---------- DATASET EXCERPTS

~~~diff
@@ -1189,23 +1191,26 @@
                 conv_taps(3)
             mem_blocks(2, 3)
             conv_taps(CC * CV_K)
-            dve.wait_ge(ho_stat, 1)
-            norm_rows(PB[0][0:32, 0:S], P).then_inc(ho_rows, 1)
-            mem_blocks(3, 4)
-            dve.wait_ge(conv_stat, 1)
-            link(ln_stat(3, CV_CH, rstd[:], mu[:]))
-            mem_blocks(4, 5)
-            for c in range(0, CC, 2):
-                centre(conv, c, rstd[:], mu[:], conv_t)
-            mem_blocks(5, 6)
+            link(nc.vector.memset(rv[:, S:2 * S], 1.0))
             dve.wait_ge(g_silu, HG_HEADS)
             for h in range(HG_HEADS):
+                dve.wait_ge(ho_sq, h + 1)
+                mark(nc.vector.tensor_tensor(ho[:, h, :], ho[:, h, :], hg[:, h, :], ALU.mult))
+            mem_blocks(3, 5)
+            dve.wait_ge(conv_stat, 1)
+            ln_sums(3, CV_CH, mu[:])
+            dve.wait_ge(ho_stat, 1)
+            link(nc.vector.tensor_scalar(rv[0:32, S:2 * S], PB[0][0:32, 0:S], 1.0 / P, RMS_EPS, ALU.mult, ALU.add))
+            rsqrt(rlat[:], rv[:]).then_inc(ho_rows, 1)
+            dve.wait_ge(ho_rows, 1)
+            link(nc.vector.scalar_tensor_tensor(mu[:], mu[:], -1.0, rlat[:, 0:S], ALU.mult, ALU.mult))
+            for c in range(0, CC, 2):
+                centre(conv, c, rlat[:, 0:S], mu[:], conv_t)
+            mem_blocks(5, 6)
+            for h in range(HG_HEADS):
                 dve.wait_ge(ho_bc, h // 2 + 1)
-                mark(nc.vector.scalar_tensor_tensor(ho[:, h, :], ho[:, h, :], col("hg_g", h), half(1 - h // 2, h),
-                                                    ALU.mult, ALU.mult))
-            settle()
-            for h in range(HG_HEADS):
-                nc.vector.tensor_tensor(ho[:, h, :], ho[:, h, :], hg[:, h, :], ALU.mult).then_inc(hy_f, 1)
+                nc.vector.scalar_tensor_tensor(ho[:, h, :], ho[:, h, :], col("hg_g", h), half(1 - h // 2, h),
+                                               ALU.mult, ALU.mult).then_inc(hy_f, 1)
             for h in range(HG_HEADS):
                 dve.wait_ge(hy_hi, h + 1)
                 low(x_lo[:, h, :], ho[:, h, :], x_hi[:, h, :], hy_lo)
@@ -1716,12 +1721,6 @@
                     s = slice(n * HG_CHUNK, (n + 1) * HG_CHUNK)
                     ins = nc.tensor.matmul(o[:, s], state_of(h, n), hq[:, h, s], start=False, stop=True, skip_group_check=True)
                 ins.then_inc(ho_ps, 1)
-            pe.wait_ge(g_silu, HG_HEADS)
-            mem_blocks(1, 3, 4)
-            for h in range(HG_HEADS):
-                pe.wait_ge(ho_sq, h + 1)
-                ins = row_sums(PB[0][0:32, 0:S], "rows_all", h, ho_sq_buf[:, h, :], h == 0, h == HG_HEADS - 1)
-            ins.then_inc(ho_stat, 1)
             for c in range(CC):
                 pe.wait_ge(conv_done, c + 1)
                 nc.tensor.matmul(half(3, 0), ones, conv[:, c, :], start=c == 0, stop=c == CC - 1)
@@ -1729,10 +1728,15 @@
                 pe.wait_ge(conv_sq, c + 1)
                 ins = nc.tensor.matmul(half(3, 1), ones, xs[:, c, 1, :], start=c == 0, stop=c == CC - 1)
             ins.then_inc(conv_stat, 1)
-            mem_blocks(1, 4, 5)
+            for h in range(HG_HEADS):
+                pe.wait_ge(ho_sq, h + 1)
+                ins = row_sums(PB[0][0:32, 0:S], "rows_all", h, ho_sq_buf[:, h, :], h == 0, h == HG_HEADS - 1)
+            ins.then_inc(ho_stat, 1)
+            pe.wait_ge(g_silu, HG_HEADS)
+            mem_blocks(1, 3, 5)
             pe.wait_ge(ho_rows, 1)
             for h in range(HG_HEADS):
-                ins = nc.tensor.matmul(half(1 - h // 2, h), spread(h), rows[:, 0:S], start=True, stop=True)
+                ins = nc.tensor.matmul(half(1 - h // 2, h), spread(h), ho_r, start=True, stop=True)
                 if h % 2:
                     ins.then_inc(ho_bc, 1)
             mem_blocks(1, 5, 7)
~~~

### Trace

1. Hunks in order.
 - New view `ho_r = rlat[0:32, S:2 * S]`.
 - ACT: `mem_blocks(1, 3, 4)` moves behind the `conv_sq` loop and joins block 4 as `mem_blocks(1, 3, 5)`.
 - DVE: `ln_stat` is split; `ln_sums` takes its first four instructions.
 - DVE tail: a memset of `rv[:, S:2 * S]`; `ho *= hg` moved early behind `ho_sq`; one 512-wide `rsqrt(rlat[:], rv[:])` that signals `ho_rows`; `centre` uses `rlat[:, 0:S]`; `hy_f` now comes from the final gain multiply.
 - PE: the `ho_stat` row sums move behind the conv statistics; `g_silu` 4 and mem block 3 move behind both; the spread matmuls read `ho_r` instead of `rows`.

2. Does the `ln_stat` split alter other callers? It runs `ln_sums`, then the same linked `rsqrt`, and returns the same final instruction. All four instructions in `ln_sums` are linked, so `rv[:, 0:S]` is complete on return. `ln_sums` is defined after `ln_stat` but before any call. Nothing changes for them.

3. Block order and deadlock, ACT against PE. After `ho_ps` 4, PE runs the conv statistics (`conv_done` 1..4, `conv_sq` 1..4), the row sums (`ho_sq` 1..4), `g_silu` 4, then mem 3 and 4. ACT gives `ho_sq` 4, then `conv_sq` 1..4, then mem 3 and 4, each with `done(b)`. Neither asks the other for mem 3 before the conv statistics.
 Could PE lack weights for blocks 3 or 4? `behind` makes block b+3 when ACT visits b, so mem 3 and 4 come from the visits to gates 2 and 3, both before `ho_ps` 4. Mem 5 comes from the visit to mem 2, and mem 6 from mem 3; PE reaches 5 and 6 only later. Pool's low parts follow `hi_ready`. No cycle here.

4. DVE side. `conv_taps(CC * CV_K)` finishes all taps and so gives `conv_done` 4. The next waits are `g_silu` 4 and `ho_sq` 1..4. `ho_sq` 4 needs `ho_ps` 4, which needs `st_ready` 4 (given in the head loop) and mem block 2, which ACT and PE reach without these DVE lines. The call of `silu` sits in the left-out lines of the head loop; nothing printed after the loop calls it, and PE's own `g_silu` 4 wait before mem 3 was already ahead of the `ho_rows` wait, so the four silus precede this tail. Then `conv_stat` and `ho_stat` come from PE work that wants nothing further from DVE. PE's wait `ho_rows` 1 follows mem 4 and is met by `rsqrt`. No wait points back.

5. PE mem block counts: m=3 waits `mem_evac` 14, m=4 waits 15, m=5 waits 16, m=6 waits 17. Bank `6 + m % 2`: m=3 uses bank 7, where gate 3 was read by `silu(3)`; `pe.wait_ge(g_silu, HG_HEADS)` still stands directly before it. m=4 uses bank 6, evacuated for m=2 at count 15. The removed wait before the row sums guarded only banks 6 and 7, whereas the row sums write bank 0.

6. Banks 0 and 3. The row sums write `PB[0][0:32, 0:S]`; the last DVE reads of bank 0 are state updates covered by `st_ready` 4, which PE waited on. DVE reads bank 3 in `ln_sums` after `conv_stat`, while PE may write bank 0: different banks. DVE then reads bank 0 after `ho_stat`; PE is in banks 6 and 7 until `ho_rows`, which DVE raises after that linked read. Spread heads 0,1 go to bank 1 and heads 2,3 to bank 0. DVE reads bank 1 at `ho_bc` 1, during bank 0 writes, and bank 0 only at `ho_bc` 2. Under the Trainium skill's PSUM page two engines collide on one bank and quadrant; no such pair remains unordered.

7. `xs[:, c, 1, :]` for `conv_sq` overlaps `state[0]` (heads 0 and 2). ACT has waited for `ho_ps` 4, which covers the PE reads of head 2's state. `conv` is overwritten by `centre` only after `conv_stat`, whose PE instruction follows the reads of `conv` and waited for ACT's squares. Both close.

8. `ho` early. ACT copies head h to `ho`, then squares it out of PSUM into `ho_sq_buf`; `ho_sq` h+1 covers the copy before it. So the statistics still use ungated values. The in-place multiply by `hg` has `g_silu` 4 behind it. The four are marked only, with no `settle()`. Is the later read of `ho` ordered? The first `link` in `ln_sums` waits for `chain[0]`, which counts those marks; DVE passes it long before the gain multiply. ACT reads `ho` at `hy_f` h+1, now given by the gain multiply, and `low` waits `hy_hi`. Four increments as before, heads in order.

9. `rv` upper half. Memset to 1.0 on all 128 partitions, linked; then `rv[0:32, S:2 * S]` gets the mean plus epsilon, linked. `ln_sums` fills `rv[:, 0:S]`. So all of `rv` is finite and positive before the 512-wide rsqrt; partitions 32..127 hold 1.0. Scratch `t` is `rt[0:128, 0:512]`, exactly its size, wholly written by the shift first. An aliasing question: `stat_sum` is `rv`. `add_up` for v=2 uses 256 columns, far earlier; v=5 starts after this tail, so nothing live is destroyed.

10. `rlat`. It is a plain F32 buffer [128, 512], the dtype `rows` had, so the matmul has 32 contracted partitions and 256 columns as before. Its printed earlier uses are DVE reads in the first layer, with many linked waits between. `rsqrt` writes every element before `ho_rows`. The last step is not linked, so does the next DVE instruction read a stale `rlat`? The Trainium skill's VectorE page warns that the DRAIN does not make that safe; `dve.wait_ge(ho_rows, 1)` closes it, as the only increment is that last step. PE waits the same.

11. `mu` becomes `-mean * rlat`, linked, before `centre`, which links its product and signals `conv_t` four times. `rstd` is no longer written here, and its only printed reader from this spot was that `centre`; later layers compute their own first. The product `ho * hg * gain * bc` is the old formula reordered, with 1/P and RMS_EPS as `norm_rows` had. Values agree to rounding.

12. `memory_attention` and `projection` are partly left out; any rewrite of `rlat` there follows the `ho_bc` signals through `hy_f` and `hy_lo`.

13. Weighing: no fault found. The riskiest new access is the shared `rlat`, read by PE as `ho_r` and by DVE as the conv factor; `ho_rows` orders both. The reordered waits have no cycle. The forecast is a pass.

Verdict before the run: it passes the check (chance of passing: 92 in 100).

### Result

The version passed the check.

--------------------

- _PROMPT_: Everything above from the line containing "6. Banks 0 and" down to the line containing "live is destroyed." should be copied exactly, both end lines included, and nothing else.

- _EXERCISE RESULT_:
6. Banks 0 and 3. The row sums write `PB[0][0:32, 0:S]`; the last DVE reads of bank 0 are state updates covered by `st_ready` 4, which PE waited on. DVE reads bank 3 in `ln_sums` after `conv_stat`, while PE may write bank 0: different banks. DVE then reads bank 0 after `ho_stat`; PE is in banks 6 and 7 until `ho_rows`, which DVE raises after that linked read. Spread heads 0,1 go to bank 1 and heads 2,3 to bank 0. DVE reads bank 1 at `ho_bc` 1, during bank 0 writes, and bank 0 only at `ho_bc` 2. Under the Trainium skill's PSUM page two engines collide on one bank and quadrant; no such pair remains unordered.

7. `xs[:, c, 1, :]` for `conv_sq` overlaps `state[0]` (heads 0 and 2). ACT has waited for `ho_ps` 4, which covers the PE reads of head 2's state. `conv` is overwritten by `centre` only after `conv_stat`, whose PE instruction follows the reads of `conv` and waited for ACT's squares. Both close.

8. `ho` early. ACT copies head h to `ho`, then squares it out of PSUM into `ho_sq_buf`; `ho_sq` h+1 covers the copy before it. So the statistics still use ungated values. The in-place multiply by `hg` has `g_silu` 4 behind it. The four are marked only, with no `settle()`. Is the later read of `ho` ordered? The first `link` in `ln_sums` waits for `chain[0]`, which counts those marks; DVE passes it long before the gain multiply. ACT reads `ho` at `hy_f` h+1, now given by the gain multiply, and `low` waits `hy_hi`. Four increments as before, heads in order.

9. `rv` upper half. Memset to 1.0 on all 128 partitions, linked; then `rv[0:32, S:2 * S]` gets the mean plus epsilon, linked. `ln_sums` fills `rv[:, 0:S]`. So all of `rv` is finite and positive before the 512-wide rsqrt; partitions 32..127 hold 1.0. Scratch `t` is `rt[0:128, 0:512]`, exactly its size, wholly written by the shift first. An aliasing question: `stat_sum` is `rv`. `add_up` for v=2 uses 256 columns, far earlier; v=5 starts after this tail, so nothing live is destroyed.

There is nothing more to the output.